## AIM OF THE EXERCISE
Go through the records line by line. Report how many lines contain "ahead", with nothing else.

-*-

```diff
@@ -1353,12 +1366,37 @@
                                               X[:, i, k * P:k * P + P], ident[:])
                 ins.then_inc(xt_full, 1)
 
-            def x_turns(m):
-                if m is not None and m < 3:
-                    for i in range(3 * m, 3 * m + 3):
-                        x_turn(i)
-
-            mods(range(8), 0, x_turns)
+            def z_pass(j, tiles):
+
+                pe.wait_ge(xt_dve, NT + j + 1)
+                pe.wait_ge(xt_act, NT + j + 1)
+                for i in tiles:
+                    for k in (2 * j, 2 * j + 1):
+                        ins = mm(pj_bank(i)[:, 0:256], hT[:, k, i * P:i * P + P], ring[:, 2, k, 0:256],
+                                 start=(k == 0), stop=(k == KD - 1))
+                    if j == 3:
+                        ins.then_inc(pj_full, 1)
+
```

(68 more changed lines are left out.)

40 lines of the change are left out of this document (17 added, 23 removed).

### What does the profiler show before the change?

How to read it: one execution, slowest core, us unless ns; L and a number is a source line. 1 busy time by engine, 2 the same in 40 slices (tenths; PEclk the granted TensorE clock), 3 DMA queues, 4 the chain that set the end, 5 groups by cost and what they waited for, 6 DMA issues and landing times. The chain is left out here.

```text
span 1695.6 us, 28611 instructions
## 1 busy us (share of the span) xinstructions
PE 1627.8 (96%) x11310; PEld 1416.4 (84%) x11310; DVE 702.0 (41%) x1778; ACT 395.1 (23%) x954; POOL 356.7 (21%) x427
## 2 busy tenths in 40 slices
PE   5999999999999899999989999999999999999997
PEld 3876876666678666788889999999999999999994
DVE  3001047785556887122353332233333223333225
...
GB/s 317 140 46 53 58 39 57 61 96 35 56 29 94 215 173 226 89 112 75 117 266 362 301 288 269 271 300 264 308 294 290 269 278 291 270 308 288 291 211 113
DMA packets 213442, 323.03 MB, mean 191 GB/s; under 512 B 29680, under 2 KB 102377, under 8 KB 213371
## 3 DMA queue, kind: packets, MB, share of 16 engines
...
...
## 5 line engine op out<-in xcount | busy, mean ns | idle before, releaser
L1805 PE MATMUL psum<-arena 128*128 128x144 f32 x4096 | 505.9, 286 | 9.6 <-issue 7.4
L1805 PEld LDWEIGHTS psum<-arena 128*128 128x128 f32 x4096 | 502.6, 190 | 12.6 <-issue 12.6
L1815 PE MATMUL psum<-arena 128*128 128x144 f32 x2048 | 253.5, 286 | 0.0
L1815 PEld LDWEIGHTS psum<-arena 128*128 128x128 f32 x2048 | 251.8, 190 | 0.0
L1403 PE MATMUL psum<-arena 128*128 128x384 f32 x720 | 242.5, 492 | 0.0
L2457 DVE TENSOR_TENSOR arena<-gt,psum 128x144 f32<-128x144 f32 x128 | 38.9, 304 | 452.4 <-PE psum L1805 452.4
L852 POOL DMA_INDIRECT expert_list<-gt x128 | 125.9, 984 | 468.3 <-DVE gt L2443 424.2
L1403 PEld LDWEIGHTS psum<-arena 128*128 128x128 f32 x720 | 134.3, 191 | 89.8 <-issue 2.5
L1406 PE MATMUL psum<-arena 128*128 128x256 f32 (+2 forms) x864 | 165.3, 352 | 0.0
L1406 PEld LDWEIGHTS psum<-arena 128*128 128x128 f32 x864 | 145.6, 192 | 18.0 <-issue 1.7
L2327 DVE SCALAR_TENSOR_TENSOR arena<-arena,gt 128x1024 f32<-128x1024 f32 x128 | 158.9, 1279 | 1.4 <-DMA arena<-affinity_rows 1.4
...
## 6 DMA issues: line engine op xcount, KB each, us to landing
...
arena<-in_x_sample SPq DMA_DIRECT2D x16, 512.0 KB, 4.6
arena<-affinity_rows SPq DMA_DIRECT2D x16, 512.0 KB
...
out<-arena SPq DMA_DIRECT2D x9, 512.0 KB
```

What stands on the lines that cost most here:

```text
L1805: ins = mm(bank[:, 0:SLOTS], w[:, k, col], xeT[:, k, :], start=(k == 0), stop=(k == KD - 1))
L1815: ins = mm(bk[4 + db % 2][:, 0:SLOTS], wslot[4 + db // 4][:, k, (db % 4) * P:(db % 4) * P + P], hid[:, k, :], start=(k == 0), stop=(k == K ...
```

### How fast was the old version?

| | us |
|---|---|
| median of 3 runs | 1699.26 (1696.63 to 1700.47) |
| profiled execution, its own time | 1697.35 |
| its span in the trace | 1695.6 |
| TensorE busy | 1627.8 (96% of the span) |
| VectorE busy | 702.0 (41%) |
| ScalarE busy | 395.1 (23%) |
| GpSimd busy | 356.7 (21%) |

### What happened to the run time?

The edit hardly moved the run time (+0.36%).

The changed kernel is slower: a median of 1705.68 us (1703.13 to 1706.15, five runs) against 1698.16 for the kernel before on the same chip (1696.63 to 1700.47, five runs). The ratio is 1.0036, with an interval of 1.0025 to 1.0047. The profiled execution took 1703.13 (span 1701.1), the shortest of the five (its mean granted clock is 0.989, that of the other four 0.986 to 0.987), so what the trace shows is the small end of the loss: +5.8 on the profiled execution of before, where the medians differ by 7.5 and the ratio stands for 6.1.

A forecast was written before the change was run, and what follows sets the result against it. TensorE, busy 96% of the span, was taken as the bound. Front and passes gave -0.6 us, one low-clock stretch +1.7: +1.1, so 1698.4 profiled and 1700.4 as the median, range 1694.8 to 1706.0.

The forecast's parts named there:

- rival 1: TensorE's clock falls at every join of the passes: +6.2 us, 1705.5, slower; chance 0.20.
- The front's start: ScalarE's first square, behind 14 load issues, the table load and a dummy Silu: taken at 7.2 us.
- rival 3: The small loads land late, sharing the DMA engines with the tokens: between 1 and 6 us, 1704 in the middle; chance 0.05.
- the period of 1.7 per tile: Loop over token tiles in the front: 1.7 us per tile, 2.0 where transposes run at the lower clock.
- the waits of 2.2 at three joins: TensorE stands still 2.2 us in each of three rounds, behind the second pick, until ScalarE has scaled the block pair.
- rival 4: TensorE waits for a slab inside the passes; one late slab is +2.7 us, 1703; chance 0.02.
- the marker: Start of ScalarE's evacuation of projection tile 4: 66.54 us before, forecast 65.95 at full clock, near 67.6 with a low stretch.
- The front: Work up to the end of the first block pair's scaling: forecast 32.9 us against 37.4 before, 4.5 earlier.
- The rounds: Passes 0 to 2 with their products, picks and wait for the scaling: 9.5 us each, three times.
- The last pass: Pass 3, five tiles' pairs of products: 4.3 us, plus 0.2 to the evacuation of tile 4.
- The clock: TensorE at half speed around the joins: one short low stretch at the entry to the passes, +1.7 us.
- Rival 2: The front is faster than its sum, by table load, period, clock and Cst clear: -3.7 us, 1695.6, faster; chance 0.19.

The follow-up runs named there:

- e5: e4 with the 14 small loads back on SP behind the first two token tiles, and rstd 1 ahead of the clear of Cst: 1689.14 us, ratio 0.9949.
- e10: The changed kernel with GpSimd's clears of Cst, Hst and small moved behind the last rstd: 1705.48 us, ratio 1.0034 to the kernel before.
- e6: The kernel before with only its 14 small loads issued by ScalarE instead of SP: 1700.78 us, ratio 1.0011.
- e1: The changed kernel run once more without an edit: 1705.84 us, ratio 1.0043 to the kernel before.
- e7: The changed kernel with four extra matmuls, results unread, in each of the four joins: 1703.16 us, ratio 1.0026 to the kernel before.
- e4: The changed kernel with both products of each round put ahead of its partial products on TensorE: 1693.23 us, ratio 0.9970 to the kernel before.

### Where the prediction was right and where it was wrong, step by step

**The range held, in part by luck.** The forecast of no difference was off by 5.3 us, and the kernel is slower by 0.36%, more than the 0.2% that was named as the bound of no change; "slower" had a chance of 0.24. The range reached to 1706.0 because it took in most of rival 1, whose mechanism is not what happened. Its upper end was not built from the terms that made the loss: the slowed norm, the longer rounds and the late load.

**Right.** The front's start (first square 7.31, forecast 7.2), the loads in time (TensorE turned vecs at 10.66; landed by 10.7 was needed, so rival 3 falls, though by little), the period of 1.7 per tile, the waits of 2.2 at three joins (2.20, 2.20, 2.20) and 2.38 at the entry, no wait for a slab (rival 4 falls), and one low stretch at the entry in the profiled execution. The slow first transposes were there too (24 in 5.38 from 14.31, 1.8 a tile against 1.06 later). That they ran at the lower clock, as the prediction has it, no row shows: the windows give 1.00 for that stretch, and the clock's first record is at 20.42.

-*-

## REPLY
2